### WHAT THIS TASK INVOLVES
Begin at the line containing "- DMA 2 follows" in the entries below and end at the line containing "Is there a deadlock?"; transcribe that range exactly and nothing outside it.

Extracted records:
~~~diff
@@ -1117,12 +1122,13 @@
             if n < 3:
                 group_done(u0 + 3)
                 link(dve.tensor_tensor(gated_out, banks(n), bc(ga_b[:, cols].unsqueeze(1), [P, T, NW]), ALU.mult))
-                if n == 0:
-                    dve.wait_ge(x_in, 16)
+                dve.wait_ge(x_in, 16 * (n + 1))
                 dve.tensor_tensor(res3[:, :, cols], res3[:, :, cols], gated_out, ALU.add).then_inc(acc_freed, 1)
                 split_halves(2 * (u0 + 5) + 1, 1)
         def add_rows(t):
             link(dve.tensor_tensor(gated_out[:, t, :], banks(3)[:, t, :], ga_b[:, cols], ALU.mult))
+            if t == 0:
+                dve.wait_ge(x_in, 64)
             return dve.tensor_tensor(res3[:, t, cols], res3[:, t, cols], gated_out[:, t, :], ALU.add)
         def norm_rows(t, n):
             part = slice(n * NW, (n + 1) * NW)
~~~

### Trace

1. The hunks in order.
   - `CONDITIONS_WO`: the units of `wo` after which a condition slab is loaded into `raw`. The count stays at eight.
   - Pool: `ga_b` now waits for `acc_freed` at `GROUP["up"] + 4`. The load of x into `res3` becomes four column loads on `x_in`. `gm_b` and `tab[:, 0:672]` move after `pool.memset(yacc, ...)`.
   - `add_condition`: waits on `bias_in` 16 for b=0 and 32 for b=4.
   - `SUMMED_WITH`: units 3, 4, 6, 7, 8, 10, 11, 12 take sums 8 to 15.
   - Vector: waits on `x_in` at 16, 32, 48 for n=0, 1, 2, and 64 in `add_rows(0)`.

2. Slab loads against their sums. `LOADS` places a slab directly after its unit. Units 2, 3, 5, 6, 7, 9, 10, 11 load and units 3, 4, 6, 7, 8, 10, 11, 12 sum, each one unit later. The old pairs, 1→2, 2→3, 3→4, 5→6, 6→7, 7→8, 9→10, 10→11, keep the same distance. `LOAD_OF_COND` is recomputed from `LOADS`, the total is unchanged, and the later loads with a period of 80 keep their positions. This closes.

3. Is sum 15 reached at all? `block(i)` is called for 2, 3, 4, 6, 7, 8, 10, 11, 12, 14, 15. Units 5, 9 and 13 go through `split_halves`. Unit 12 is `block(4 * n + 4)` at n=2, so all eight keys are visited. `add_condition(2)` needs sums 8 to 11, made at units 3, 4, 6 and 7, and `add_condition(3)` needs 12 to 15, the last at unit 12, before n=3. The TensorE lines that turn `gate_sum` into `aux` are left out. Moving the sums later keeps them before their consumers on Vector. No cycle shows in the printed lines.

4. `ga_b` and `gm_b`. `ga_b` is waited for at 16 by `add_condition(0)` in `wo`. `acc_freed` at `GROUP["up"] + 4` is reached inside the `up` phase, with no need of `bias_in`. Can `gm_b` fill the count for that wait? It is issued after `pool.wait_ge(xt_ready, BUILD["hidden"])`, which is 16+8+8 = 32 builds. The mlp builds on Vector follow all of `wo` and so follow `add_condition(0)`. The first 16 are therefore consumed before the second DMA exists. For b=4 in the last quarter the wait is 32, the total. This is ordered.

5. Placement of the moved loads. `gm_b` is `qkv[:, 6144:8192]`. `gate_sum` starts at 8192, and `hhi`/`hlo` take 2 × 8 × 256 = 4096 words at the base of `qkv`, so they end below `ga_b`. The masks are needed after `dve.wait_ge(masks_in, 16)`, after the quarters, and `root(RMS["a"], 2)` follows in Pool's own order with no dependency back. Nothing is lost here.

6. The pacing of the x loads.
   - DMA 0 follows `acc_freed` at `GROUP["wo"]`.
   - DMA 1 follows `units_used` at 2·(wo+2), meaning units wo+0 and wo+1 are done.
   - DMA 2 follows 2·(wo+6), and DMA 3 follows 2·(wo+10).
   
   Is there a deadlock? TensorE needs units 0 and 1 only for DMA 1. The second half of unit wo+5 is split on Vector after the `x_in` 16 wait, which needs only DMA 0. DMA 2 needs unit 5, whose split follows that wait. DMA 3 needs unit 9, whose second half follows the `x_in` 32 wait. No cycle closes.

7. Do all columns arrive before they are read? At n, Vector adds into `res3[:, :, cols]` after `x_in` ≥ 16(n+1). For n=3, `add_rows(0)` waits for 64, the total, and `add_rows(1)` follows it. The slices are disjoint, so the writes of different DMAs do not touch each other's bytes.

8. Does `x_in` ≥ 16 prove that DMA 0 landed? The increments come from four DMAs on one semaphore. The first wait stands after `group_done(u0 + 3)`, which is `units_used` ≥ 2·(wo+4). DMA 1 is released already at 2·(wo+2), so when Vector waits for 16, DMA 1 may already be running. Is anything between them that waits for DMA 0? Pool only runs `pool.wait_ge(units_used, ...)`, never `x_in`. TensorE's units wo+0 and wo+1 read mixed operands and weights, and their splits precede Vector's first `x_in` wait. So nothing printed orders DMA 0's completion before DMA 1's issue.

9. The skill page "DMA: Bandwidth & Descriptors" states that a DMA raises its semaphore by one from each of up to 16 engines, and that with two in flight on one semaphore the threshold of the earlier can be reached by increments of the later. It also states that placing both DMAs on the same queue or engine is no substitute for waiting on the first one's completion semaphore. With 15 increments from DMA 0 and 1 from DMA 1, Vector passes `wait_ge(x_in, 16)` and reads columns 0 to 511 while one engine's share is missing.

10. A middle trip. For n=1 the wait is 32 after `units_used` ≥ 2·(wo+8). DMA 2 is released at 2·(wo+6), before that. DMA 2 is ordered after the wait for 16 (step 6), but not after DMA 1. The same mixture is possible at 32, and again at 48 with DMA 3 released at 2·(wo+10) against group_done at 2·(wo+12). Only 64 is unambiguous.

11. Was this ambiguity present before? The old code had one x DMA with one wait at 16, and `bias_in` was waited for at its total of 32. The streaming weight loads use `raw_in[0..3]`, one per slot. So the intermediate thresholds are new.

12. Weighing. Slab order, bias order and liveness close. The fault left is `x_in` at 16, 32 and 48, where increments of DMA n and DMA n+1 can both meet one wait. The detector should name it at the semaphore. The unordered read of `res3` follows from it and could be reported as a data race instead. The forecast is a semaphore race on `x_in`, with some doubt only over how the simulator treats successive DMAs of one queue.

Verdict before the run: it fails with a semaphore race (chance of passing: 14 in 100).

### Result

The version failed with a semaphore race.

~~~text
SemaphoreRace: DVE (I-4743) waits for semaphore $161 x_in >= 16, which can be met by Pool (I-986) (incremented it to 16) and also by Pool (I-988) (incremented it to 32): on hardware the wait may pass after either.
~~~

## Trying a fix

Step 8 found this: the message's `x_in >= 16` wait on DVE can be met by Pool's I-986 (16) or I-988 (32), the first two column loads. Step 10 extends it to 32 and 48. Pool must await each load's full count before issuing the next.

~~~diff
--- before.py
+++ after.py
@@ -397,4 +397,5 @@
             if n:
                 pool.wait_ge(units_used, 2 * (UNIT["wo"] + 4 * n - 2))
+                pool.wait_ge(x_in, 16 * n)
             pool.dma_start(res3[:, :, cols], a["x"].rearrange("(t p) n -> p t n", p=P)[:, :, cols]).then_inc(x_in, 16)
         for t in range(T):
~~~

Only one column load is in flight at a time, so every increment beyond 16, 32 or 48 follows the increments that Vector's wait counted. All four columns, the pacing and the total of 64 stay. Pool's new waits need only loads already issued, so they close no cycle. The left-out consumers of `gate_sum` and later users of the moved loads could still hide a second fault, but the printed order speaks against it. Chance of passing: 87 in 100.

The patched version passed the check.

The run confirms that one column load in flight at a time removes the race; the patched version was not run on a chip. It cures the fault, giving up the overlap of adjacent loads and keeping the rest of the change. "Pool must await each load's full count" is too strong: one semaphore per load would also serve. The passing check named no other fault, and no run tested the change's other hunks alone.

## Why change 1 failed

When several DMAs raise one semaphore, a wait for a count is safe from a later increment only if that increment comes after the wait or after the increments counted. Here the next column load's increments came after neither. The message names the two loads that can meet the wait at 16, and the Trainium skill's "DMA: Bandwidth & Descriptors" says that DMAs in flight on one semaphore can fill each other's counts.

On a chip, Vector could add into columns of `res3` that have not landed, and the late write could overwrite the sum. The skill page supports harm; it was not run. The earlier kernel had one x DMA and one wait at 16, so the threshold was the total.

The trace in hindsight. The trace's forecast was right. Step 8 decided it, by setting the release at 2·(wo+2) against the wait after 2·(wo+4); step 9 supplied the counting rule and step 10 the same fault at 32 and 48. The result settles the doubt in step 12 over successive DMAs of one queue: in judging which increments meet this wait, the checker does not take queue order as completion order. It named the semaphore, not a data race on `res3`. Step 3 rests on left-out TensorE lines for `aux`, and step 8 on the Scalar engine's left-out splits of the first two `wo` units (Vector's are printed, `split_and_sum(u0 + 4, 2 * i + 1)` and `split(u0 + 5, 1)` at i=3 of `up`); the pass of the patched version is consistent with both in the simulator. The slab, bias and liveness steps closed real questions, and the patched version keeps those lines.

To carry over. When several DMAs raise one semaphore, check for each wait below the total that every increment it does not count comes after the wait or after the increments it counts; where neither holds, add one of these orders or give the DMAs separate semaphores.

### TASK RESPONSE
   - DMA 2 follows 2·(wo+6), and DMA 3 follows 2·(wo+10).
   
   Is there a deadlock? TensorE needs units 0 and 1 only for DMA 1. The second half of unit wo+5 is split on Vector after the `x_in` 16 wait, which needs only DMA 0. DMA 2 needs unit 5, whose split follows that wait. DMA 3 needs unit 9, whose second half follows the `x_in` 32 wait. No cycle closes.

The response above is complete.